Start of Block
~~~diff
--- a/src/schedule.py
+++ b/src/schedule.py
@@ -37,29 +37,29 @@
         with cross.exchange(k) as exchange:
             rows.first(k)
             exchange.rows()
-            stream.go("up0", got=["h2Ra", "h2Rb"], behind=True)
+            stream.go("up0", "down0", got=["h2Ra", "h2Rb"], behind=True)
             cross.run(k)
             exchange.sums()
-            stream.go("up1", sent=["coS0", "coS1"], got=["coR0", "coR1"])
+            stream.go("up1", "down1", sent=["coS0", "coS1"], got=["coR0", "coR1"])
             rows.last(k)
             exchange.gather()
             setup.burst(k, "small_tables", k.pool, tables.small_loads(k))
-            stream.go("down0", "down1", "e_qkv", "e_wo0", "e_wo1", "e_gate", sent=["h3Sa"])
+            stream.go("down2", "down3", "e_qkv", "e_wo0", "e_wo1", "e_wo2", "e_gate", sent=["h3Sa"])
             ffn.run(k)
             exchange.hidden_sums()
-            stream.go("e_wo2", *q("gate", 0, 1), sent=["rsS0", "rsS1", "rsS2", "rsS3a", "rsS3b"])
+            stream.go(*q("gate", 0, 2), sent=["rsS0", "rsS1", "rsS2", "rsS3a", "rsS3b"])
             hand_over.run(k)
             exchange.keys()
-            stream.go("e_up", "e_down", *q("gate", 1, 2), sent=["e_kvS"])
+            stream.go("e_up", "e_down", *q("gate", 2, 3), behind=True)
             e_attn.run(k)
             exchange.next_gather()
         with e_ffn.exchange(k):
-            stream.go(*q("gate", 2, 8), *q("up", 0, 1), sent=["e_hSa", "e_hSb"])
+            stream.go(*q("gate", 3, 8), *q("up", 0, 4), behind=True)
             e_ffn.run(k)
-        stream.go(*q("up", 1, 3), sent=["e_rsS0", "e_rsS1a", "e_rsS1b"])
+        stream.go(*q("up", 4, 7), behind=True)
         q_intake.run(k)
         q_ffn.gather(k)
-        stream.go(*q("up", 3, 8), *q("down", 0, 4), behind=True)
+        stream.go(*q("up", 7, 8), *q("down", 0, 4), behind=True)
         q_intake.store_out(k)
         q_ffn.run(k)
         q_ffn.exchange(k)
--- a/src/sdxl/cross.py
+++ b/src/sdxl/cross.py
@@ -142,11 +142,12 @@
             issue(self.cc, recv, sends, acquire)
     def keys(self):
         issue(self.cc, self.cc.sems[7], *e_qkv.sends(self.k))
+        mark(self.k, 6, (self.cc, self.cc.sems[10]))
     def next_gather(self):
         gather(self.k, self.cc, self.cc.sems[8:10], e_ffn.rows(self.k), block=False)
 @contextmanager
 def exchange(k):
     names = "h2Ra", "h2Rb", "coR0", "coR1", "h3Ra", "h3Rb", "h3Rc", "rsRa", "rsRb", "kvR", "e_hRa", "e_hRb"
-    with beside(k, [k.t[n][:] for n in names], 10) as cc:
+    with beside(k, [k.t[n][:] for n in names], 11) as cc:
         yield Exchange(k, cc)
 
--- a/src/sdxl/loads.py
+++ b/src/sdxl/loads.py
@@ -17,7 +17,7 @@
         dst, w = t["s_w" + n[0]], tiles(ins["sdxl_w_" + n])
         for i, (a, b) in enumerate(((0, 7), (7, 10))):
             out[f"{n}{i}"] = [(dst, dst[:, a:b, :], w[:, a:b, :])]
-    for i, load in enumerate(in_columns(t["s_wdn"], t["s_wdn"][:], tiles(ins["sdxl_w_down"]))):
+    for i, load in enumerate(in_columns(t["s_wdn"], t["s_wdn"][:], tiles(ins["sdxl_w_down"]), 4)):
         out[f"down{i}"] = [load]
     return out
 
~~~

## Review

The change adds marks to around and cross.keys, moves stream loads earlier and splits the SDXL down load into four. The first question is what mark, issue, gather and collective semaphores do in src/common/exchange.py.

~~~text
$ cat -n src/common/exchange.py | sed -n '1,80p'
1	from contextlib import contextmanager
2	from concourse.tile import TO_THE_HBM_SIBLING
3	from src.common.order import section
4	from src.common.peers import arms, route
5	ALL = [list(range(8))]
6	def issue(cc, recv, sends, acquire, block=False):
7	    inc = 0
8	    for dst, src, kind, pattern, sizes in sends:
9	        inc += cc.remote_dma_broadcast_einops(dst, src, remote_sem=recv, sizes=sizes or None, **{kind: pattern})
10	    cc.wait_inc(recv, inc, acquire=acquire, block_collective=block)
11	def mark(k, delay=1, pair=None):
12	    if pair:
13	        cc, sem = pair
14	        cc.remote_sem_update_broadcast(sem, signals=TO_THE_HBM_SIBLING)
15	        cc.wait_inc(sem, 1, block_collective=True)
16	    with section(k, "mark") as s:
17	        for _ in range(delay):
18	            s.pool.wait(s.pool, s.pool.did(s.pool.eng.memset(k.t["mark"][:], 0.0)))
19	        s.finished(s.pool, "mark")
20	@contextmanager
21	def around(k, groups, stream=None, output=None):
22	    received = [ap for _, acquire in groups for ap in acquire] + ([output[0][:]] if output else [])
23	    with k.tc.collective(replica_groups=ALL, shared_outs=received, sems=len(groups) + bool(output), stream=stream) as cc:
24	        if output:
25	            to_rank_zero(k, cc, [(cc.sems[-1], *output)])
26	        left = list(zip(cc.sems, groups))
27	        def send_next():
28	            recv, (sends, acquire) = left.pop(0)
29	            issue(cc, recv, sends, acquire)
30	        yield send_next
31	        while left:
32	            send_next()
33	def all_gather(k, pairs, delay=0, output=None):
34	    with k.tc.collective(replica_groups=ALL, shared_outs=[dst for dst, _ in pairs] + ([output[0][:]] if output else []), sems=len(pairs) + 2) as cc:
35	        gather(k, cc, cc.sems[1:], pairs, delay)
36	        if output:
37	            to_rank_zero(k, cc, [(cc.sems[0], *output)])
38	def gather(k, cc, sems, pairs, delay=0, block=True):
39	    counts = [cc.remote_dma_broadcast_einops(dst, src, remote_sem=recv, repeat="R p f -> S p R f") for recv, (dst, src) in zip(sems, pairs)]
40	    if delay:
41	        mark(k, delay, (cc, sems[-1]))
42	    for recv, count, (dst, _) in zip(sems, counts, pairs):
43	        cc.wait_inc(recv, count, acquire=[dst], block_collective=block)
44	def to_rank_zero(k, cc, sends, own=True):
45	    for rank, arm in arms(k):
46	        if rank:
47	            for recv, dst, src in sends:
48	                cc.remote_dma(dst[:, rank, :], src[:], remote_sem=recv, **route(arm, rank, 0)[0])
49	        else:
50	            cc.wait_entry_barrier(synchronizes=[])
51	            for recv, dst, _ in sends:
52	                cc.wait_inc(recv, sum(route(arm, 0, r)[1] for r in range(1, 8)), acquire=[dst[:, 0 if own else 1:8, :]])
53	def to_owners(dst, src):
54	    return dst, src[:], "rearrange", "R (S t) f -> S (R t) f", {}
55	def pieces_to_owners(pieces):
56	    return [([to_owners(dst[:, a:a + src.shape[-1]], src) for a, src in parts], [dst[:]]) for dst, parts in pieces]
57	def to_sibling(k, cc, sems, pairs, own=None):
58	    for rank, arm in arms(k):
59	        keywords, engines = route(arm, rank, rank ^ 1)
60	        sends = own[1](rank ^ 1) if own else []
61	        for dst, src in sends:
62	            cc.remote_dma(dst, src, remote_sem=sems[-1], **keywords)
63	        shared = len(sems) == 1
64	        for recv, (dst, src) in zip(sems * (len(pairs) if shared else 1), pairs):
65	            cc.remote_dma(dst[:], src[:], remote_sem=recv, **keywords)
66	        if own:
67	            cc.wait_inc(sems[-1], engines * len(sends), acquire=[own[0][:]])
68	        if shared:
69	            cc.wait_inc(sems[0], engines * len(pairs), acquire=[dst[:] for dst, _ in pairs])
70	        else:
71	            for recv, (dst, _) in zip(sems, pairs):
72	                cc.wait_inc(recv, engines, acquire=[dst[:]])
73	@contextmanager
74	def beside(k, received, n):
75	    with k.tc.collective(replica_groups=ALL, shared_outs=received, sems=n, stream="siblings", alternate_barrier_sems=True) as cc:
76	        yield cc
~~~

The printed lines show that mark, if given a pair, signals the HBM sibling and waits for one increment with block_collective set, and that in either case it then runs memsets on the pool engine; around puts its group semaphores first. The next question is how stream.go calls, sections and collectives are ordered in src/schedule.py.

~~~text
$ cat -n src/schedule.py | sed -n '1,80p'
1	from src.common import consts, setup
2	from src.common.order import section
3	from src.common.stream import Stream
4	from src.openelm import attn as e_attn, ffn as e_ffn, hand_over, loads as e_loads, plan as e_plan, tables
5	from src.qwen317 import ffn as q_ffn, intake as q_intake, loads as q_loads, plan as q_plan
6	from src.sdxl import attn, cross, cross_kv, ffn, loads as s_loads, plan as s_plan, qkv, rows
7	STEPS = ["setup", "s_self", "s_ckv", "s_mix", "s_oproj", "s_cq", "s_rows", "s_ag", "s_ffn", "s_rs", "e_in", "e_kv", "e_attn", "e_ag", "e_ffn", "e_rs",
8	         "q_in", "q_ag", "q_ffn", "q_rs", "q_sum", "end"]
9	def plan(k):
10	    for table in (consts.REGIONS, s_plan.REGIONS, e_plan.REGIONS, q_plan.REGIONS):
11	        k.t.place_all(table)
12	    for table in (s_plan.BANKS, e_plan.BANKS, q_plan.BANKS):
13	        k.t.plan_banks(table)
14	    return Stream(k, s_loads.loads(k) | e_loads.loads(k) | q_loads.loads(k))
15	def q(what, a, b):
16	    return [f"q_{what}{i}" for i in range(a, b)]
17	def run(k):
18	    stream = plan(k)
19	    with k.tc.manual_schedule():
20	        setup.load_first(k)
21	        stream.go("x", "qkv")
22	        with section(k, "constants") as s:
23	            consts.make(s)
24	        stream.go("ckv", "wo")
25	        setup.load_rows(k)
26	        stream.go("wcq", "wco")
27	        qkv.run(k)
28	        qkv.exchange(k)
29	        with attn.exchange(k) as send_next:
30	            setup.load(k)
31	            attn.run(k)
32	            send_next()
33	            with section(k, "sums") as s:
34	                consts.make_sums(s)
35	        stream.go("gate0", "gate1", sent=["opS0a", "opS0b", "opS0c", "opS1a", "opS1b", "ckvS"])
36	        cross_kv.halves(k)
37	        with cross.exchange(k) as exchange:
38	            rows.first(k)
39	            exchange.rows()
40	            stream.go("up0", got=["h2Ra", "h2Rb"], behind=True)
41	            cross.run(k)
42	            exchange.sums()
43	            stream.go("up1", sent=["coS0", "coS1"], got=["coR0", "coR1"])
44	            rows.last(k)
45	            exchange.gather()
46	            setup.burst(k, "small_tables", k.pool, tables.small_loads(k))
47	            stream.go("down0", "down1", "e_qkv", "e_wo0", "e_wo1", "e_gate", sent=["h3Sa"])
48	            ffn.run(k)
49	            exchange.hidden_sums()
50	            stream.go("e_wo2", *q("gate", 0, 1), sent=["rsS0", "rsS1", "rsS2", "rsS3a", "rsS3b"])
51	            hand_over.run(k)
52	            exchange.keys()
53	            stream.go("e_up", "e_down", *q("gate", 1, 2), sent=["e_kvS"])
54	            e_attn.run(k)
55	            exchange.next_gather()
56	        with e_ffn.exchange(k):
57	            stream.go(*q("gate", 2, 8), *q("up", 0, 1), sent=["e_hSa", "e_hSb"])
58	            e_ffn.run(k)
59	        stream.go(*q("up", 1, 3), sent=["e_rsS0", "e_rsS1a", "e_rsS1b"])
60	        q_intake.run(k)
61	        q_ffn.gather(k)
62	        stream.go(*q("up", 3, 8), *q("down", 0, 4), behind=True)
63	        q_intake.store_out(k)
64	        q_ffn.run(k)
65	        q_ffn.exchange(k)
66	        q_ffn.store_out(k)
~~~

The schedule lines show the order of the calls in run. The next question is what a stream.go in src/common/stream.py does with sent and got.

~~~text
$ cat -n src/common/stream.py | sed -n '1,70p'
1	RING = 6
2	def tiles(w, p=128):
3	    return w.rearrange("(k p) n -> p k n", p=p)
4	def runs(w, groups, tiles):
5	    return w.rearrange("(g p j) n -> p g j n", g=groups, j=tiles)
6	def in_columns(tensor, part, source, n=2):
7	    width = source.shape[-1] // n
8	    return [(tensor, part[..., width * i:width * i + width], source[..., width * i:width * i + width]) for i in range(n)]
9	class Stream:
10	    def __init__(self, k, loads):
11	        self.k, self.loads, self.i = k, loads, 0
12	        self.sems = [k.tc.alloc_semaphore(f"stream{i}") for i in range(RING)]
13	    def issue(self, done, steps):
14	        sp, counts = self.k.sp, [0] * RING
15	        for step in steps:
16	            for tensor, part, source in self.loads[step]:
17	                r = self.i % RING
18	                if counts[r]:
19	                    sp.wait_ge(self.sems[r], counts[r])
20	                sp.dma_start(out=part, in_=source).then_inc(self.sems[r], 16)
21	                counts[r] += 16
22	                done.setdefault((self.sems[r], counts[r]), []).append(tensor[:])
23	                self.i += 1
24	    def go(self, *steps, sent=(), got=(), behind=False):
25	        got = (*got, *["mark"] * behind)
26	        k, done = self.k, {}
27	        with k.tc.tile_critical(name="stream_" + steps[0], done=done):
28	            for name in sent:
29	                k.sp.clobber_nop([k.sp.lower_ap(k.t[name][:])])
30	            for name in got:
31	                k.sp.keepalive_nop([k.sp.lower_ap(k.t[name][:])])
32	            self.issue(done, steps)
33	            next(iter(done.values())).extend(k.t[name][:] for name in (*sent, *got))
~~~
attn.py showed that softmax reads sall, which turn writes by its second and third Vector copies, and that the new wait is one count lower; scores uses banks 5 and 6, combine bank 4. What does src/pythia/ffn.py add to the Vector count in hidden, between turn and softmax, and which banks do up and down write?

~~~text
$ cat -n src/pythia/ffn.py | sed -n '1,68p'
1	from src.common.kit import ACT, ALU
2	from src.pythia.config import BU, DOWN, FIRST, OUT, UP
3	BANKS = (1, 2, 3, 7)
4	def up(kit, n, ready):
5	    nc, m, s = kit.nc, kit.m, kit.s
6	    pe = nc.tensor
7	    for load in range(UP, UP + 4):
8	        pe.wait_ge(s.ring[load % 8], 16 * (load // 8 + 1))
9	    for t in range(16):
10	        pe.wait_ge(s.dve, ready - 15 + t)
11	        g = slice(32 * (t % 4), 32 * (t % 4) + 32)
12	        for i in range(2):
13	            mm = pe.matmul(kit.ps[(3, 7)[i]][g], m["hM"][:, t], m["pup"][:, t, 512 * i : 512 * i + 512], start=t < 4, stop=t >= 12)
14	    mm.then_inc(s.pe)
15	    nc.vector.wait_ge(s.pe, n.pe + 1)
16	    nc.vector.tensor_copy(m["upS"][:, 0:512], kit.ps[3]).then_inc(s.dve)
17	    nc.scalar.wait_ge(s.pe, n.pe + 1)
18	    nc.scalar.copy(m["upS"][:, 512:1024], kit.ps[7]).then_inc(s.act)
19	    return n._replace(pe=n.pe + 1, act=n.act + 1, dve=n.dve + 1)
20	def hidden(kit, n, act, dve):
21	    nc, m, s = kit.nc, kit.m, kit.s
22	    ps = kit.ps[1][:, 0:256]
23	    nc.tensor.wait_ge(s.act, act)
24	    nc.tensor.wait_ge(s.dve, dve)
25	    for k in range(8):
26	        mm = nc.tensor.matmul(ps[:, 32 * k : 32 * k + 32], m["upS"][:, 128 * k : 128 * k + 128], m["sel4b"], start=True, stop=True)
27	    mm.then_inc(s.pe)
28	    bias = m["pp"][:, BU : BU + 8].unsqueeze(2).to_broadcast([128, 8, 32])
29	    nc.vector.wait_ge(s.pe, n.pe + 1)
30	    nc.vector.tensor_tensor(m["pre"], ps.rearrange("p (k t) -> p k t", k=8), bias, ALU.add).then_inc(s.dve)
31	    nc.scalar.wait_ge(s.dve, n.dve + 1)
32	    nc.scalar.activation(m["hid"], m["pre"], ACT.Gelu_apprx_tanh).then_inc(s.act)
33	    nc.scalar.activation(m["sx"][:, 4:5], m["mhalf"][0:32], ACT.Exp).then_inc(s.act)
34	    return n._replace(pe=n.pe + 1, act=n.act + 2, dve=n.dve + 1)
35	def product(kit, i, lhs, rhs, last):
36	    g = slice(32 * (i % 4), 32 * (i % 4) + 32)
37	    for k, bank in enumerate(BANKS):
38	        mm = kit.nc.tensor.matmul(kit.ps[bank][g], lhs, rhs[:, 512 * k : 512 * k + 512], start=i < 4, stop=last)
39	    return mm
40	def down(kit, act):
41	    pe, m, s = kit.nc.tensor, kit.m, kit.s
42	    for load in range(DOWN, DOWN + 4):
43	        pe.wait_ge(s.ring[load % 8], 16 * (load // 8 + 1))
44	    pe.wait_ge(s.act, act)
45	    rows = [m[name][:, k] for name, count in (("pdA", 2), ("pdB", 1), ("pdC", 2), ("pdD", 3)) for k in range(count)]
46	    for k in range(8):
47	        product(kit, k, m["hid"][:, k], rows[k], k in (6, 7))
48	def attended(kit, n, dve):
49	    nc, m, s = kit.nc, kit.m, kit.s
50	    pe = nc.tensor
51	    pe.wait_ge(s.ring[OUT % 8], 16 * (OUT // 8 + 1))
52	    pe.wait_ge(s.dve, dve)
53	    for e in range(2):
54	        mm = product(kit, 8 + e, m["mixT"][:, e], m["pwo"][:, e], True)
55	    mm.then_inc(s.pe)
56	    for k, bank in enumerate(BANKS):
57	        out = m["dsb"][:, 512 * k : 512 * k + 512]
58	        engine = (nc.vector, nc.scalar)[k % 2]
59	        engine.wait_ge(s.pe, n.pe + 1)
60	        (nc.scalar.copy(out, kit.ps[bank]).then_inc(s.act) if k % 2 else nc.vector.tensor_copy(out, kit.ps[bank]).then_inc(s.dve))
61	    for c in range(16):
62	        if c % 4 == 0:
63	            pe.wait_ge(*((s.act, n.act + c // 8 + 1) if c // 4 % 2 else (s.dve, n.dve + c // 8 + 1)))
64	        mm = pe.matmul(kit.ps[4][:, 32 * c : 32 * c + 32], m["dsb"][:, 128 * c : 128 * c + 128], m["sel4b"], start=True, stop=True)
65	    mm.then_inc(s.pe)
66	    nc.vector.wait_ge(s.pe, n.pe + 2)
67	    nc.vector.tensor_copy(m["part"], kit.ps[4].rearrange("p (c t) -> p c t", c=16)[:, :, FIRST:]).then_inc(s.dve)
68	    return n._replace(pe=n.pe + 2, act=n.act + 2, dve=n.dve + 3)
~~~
End of Block
- _DESCRIPTION OF THE TASK_
What must be returned is only the number of lines in the records that hold the word "source".

- _EXPECTED ANSWER_
5